Exercise goal: Reproduce, exactly and in full, only the lines below from the one containing "11. ACT at t" through the one containing "one SBUF input.".

[Stored entries]

::::::

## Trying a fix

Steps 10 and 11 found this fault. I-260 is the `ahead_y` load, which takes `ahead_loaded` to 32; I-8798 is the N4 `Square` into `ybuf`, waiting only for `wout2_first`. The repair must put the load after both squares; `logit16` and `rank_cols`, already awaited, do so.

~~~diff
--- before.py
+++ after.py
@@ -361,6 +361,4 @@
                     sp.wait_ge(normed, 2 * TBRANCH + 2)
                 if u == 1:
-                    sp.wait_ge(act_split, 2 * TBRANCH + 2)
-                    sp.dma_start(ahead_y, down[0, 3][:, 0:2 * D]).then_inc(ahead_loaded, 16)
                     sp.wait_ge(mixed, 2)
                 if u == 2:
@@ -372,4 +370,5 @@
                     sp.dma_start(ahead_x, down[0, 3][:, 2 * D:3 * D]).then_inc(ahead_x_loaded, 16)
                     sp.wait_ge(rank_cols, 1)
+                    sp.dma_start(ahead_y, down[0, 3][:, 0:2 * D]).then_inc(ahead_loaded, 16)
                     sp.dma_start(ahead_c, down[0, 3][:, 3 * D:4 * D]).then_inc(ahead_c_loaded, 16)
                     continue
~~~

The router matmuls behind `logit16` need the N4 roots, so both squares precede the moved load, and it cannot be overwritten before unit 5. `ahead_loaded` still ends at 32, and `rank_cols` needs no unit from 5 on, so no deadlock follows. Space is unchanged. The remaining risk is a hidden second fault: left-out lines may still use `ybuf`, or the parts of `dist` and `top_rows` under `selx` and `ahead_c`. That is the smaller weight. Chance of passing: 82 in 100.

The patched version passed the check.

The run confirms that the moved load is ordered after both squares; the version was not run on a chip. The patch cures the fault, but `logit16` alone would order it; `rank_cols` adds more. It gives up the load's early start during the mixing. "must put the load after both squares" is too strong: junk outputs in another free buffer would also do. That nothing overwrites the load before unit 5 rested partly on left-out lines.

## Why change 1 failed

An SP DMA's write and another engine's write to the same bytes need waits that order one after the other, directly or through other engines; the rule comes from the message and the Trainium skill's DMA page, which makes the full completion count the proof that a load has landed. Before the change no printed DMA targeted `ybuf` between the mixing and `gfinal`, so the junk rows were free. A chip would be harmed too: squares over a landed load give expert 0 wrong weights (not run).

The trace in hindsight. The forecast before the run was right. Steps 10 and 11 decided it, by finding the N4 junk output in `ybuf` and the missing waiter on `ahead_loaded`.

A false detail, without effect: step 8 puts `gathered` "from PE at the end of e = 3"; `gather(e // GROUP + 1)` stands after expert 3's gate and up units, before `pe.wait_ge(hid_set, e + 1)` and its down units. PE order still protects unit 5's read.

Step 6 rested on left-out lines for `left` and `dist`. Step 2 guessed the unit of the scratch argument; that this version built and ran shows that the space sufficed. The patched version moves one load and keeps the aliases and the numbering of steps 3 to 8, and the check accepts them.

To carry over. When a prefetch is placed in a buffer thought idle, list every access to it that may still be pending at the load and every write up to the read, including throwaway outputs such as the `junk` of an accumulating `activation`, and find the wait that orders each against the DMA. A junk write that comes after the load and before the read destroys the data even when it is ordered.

::::::

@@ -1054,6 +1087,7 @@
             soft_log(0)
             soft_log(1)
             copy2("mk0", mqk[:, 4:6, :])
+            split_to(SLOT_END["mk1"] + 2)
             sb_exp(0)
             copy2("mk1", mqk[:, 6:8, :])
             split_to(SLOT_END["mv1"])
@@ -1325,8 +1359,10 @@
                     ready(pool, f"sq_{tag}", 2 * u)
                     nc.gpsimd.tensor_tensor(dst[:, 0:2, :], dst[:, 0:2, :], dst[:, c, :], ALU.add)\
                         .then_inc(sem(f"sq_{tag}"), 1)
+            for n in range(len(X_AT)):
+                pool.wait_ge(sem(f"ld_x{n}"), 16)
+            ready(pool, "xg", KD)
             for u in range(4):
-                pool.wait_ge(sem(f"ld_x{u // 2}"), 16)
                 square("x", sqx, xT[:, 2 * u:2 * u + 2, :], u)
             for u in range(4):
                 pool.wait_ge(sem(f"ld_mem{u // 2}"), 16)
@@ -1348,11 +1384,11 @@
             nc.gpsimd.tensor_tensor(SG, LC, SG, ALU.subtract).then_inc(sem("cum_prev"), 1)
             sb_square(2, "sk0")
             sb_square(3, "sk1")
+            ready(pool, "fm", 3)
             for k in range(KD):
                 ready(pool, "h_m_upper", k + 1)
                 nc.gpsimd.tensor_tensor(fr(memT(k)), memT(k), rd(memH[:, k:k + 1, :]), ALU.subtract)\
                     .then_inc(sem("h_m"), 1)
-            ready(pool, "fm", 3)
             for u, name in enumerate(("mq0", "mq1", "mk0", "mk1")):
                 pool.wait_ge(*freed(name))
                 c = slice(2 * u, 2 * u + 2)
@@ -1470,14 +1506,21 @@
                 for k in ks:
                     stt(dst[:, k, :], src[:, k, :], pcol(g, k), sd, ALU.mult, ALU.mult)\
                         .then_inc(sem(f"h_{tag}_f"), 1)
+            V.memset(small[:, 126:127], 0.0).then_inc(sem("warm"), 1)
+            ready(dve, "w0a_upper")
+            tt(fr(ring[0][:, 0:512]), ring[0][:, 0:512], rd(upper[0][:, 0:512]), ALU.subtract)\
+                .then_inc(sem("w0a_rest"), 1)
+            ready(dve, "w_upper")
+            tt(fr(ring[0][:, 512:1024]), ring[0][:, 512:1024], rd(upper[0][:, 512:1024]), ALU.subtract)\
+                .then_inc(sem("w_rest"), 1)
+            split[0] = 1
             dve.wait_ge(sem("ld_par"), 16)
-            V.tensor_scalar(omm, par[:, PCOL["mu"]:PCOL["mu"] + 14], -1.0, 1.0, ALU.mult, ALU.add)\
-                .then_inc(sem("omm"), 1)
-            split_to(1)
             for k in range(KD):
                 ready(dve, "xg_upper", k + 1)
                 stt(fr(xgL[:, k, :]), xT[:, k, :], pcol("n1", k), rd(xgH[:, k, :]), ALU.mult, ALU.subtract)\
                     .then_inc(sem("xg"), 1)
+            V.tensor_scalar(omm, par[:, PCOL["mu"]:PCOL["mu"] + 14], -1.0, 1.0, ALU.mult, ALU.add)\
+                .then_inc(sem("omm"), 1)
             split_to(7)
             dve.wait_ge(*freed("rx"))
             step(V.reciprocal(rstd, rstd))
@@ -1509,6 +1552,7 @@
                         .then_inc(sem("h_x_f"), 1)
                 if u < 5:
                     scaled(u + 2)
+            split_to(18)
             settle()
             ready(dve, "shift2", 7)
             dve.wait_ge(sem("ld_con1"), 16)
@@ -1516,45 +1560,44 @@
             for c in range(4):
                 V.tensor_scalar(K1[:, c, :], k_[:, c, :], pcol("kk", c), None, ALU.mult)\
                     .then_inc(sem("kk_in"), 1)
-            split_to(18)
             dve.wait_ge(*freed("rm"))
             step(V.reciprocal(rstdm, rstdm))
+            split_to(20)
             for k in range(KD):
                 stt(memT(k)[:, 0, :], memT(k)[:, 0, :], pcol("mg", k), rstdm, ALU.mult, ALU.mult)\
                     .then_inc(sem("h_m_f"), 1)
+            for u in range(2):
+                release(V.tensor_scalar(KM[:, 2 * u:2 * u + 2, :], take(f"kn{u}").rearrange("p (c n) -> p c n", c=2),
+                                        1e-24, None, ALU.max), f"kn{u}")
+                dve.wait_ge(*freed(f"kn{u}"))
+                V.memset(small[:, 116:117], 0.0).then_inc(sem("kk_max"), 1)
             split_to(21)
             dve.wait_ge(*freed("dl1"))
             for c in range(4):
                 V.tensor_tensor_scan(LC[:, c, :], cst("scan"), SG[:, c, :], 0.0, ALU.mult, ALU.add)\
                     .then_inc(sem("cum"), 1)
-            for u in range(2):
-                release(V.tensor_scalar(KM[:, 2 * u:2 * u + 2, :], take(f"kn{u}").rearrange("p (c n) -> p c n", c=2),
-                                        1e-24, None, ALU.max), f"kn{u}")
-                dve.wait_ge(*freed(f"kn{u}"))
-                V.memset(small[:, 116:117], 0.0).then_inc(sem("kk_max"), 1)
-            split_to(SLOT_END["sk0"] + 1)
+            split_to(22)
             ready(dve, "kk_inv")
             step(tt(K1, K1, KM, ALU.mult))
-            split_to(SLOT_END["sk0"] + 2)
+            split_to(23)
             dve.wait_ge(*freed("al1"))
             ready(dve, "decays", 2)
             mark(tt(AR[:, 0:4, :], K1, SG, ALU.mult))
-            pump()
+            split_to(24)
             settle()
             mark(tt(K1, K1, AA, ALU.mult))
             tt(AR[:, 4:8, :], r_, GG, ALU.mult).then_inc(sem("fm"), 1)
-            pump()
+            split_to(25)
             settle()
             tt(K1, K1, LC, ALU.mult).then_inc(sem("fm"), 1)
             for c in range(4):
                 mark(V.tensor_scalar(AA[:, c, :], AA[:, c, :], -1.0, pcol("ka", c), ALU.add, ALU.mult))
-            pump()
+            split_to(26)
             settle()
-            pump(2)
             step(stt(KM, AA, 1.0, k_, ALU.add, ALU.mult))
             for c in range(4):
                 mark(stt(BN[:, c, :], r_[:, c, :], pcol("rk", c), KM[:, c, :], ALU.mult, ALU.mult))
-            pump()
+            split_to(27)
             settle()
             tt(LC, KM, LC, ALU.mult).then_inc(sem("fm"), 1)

::::::

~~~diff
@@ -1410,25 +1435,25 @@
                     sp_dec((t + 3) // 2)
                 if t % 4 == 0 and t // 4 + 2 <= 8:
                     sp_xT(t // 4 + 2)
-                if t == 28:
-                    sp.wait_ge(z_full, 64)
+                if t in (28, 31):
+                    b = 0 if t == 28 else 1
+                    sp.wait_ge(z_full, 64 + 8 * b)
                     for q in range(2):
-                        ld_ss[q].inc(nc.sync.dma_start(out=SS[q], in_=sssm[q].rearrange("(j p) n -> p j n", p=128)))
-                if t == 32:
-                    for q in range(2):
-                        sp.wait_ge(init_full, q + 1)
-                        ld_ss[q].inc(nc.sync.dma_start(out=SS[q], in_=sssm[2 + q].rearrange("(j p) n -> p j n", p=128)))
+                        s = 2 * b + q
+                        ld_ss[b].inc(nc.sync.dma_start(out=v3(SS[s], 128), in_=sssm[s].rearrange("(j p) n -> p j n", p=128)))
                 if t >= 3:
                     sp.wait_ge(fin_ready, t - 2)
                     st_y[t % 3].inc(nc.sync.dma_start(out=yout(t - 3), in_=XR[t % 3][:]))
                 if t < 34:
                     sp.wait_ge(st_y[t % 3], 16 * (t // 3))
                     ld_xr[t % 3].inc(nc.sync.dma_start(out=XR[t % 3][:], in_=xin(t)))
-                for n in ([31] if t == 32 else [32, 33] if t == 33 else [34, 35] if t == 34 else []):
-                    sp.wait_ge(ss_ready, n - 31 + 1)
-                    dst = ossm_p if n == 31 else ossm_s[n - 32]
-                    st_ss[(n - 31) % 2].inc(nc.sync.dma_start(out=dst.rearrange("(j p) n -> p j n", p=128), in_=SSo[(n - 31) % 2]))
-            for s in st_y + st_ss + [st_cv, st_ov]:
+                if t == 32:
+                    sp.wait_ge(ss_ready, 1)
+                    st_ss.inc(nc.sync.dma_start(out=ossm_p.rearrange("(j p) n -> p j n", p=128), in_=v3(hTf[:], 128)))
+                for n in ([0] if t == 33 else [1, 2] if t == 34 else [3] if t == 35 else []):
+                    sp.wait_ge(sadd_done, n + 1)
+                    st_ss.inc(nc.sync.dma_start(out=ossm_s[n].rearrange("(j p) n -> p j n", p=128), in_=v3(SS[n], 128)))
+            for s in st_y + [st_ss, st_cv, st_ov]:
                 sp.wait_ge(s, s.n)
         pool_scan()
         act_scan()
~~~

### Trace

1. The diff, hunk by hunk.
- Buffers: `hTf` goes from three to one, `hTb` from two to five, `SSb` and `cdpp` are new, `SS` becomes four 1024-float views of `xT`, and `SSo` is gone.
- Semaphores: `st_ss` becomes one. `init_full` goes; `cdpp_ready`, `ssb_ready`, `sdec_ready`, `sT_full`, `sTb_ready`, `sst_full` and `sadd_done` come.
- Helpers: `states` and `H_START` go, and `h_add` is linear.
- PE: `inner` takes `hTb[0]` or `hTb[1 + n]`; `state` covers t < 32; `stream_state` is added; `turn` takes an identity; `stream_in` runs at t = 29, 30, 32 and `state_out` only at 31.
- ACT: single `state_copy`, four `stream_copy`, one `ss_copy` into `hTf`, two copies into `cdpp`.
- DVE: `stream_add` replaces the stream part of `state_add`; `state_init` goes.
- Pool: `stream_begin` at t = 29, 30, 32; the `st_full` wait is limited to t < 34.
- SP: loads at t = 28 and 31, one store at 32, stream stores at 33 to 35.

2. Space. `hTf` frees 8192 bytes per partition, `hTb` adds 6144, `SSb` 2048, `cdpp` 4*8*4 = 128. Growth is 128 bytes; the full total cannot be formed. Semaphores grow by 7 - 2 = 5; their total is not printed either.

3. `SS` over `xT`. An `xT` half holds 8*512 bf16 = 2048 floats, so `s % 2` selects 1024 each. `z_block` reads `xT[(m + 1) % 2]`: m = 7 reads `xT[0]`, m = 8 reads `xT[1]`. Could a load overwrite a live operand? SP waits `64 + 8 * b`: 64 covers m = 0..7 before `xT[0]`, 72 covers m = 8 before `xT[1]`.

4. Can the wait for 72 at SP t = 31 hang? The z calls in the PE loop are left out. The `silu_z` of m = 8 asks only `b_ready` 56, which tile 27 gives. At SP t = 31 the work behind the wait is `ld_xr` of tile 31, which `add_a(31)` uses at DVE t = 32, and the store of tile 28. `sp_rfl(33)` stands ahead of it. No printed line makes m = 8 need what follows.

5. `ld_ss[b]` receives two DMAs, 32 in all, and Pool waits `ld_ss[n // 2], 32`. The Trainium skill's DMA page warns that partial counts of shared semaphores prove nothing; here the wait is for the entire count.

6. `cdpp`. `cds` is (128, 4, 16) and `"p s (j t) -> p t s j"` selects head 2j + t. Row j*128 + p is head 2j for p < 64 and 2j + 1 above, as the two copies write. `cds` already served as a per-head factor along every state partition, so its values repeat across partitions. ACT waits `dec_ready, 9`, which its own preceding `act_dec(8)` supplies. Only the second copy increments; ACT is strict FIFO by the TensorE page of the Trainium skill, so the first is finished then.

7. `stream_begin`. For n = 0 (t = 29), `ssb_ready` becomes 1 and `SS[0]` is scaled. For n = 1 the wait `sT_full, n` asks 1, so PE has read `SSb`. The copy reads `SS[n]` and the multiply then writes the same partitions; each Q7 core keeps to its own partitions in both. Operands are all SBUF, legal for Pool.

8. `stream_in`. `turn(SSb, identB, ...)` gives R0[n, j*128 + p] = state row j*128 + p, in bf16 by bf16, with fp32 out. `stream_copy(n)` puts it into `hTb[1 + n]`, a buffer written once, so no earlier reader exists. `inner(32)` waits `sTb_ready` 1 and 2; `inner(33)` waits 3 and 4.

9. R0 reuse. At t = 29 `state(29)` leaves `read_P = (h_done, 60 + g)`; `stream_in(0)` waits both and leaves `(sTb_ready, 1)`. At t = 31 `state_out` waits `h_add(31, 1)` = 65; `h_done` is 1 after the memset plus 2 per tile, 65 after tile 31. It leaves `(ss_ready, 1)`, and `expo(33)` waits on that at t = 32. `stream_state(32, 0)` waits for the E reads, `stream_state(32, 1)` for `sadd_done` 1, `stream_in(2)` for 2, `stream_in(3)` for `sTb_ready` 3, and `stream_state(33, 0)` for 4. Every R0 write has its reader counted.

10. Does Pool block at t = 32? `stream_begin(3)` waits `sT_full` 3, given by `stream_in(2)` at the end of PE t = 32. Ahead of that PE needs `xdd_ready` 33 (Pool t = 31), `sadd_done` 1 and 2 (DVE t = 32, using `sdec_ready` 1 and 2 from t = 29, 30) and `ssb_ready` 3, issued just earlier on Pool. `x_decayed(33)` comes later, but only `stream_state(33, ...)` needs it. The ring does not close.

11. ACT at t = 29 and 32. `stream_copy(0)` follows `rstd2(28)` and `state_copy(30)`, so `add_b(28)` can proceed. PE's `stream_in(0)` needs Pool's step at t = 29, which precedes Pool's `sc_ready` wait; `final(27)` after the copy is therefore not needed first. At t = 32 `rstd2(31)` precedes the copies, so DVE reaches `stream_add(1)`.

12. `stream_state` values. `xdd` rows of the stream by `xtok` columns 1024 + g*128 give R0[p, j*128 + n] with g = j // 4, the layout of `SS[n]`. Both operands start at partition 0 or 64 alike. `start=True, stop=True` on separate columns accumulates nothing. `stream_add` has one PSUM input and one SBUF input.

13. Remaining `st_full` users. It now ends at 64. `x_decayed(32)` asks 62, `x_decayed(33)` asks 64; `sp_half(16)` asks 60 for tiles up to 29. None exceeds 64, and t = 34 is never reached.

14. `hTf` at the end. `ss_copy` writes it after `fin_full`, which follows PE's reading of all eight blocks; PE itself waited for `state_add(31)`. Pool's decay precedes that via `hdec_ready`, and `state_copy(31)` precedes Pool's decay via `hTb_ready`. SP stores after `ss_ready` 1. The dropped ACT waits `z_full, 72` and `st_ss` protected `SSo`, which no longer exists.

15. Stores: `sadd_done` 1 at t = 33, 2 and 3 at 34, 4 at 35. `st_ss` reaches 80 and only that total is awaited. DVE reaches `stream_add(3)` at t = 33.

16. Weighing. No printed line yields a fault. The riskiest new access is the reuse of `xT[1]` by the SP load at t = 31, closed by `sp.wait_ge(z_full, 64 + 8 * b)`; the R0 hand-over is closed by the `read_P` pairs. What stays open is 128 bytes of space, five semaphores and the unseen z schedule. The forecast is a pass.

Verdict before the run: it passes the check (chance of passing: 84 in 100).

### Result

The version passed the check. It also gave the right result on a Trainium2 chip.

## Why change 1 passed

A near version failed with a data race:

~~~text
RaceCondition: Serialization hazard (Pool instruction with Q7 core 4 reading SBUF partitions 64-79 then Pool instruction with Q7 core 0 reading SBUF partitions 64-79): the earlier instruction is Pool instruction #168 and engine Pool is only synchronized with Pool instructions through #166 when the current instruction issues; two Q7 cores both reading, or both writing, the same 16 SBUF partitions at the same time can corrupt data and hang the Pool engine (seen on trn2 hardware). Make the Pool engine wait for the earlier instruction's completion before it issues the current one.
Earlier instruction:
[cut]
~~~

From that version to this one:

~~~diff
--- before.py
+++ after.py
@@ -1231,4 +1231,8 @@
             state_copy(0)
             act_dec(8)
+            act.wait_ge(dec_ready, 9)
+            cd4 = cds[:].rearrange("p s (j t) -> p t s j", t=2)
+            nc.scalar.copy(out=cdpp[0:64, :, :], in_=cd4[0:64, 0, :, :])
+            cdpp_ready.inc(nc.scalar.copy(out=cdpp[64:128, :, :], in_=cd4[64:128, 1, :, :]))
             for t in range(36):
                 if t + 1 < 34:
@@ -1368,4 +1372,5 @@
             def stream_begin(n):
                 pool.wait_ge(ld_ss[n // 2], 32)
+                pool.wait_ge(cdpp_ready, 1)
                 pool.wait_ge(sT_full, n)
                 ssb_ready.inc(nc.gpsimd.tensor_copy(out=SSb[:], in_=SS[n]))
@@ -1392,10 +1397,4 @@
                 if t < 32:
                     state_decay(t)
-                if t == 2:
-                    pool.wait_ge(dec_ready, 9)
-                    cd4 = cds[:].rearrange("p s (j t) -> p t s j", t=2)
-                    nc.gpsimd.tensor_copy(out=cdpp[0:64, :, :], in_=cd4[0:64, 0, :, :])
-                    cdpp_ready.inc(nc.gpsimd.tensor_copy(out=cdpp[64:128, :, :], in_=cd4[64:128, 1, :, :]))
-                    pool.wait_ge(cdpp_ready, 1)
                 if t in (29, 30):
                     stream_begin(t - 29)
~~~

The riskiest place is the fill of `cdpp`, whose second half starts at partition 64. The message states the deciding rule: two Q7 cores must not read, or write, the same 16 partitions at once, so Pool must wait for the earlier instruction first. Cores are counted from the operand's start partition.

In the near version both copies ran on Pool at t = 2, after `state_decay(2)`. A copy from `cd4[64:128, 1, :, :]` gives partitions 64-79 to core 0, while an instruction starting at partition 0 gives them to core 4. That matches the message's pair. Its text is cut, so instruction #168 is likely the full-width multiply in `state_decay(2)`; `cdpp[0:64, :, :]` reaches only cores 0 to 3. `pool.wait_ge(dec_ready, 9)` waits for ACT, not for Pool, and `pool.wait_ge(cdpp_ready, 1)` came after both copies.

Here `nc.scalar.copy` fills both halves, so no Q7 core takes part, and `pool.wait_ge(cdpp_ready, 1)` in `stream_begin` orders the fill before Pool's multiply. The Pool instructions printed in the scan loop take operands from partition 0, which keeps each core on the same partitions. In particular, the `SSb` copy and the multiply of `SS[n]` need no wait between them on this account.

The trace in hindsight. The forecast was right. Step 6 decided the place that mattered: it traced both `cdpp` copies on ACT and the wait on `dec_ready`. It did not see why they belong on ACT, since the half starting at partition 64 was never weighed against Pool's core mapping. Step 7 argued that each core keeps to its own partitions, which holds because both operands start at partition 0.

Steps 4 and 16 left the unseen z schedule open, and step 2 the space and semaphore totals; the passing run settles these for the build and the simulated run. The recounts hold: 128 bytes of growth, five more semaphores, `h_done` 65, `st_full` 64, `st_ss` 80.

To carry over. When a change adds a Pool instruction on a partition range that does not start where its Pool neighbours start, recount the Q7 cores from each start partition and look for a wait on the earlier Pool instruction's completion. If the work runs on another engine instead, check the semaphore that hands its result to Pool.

::::::

Solution to this task:
11. ACT at t = 29 and 32. `stream_copy(0)` follows `rstd2(28)` and `state_copy(30)`, so `add_b(28)` can proceed. PE's `stream_in(0)` needs Pool's step at t = 29, which precedes Pool's `sc_ready` wait; `final(27)` after the copy is therefore not needed first. At t = 32 `rstd2(31)` precedes the copies, so DVE reaches `stream_add(1)`.

12. `stream_state` values. `xdd` rows of the stream by `xtok` columns 1024 + g*128 give R0[p, j*128 + n] with g = j // 4, the layout of `SS[n]`. Both operands start at partition 0 or 64 alike. `start=True, stop=True` on separate columns accumulates nothing. `stream_add` has one PSUM input and one SBUF input.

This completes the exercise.